Work required: As the answer, set down the lines below from the one containing "Verdict before the" through the one containing "DeadlockException: Deadlock detected!", exactly and inclusively, and no others.

Material for the task:
----

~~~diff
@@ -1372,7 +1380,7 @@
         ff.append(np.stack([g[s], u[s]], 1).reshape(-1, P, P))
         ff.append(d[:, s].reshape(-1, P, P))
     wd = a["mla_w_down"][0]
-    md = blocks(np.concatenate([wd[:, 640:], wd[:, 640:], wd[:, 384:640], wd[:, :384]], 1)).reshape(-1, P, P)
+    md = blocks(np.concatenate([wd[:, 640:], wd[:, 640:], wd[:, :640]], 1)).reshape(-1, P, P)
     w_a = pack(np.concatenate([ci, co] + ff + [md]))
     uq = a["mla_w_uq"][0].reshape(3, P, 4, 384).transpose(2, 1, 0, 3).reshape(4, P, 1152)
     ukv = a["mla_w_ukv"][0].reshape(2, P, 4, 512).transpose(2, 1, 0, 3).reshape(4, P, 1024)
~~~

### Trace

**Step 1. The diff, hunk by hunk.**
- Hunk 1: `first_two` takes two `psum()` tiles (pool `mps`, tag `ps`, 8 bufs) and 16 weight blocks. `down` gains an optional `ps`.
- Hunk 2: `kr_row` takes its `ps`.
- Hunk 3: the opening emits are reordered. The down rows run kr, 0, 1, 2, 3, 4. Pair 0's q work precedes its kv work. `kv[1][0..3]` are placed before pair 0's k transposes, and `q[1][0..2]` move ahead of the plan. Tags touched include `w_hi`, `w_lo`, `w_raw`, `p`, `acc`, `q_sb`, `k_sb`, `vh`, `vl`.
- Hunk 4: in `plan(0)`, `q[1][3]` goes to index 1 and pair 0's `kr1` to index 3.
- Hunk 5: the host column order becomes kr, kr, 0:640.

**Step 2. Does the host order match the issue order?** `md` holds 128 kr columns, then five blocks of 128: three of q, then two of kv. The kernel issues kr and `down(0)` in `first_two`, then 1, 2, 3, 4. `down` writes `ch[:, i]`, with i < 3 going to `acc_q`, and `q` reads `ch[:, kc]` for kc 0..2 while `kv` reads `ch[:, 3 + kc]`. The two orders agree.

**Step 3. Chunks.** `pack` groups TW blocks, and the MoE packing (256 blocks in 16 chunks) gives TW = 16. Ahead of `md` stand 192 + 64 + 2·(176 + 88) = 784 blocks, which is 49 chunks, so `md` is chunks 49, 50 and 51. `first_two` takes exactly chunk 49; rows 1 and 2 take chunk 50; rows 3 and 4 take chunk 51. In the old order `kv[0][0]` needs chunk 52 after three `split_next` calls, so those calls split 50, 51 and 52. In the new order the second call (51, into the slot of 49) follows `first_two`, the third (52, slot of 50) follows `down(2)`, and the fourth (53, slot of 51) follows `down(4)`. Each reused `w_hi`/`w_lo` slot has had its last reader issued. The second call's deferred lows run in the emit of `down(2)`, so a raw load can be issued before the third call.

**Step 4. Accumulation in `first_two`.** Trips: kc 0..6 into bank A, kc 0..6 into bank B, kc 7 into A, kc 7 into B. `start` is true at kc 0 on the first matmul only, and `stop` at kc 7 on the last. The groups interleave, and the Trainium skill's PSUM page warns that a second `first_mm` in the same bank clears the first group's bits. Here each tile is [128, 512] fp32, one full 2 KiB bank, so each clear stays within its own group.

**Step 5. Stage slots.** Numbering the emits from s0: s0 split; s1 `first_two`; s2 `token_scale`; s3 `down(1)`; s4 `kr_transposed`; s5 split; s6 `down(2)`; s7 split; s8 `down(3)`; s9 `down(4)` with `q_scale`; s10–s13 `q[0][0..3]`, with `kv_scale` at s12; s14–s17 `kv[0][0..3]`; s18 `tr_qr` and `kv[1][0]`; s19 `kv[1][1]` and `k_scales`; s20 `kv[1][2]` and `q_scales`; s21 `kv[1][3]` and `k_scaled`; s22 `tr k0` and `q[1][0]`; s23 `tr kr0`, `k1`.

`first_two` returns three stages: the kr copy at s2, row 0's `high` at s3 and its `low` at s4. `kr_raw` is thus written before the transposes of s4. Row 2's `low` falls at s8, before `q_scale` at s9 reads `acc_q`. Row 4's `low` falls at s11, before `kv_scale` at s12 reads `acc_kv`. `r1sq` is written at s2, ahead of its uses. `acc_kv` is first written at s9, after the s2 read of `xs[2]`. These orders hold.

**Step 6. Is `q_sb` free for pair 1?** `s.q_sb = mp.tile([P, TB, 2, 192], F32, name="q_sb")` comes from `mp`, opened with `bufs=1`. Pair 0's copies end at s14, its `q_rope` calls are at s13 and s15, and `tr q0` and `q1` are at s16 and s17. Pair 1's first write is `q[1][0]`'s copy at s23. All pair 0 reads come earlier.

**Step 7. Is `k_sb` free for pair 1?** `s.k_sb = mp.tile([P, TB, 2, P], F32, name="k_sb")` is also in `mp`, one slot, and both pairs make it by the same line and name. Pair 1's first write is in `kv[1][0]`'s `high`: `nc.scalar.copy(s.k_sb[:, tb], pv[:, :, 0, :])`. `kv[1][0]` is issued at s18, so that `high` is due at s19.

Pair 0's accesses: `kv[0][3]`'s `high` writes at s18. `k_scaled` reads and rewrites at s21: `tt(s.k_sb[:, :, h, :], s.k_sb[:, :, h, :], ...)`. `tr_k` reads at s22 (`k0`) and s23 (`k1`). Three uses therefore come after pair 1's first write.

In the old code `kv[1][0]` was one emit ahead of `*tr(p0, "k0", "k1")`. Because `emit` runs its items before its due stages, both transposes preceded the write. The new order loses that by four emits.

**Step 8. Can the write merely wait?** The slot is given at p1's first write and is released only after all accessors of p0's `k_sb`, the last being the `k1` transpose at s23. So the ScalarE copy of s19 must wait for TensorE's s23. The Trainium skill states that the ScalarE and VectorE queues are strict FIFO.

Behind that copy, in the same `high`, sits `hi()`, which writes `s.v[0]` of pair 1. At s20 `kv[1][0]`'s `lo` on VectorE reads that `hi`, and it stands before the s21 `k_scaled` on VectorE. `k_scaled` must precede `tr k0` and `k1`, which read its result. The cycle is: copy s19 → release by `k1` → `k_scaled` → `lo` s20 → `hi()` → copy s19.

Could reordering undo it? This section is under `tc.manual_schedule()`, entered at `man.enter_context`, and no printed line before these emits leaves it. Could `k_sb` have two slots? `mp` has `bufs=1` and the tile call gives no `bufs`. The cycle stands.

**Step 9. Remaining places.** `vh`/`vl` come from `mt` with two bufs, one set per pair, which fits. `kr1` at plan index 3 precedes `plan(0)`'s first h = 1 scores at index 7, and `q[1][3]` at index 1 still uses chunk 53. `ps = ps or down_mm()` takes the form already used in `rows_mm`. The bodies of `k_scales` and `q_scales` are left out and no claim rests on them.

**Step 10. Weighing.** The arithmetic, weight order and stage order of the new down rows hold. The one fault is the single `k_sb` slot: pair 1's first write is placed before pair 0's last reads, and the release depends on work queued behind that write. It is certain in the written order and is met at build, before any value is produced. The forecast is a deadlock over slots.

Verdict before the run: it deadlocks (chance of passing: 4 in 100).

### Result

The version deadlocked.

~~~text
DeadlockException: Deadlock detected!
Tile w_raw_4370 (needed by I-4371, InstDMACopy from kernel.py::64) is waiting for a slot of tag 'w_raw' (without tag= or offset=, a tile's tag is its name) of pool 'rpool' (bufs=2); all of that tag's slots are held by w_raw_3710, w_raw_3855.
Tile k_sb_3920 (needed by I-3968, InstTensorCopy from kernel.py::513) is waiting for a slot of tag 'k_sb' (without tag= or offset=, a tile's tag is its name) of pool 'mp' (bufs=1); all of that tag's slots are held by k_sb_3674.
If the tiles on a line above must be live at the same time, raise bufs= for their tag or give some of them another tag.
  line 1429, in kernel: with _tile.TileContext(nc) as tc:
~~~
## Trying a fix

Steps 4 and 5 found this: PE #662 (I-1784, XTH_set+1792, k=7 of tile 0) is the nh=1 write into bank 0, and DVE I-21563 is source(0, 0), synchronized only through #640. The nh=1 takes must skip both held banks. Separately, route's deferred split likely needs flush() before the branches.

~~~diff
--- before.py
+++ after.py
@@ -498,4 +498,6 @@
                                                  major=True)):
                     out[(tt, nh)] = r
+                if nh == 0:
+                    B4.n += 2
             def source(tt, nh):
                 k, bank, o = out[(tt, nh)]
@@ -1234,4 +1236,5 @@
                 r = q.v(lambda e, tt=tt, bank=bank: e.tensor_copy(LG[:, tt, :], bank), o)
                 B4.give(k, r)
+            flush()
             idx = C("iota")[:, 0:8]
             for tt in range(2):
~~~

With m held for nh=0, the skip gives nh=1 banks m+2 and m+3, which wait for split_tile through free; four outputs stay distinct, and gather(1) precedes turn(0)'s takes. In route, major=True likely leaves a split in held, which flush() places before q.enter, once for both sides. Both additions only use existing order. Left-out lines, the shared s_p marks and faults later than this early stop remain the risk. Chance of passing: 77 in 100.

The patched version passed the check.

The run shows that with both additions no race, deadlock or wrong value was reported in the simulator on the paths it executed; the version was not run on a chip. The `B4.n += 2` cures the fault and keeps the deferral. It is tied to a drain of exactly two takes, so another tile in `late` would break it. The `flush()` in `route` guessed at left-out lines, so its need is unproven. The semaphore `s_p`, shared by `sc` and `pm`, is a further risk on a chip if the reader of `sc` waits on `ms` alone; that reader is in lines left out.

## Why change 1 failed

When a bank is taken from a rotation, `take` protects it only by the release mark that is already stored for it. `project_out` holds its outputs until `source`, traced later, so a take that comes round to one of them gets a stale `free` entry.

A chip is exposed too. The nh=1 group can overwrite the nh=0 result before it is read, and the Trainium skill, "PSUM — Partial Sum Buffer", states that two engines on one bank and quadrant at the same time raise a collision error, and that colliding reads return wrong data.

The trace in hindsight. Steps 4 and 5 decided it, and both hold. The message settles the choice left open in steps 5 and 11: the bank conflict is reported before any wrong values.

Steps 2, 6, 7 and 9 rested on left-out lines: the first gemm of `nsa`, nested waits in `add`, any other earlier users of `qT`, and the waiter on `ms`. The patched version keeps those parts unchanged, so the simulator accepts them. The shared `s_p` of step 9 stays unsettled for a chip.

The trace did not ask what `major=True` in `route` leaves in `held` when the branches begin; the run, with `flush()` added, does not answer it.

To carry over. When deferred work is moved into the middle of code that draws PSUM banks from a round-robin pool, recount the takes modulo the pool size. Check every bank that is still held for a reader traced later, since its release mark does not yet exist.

----

Solution to this problem:
Verdict before the run: it deadlocks (chance of passing: 4 in 100).

### Result

The version deadlocked.

~~~text
DeadlockException: Deadlock detected!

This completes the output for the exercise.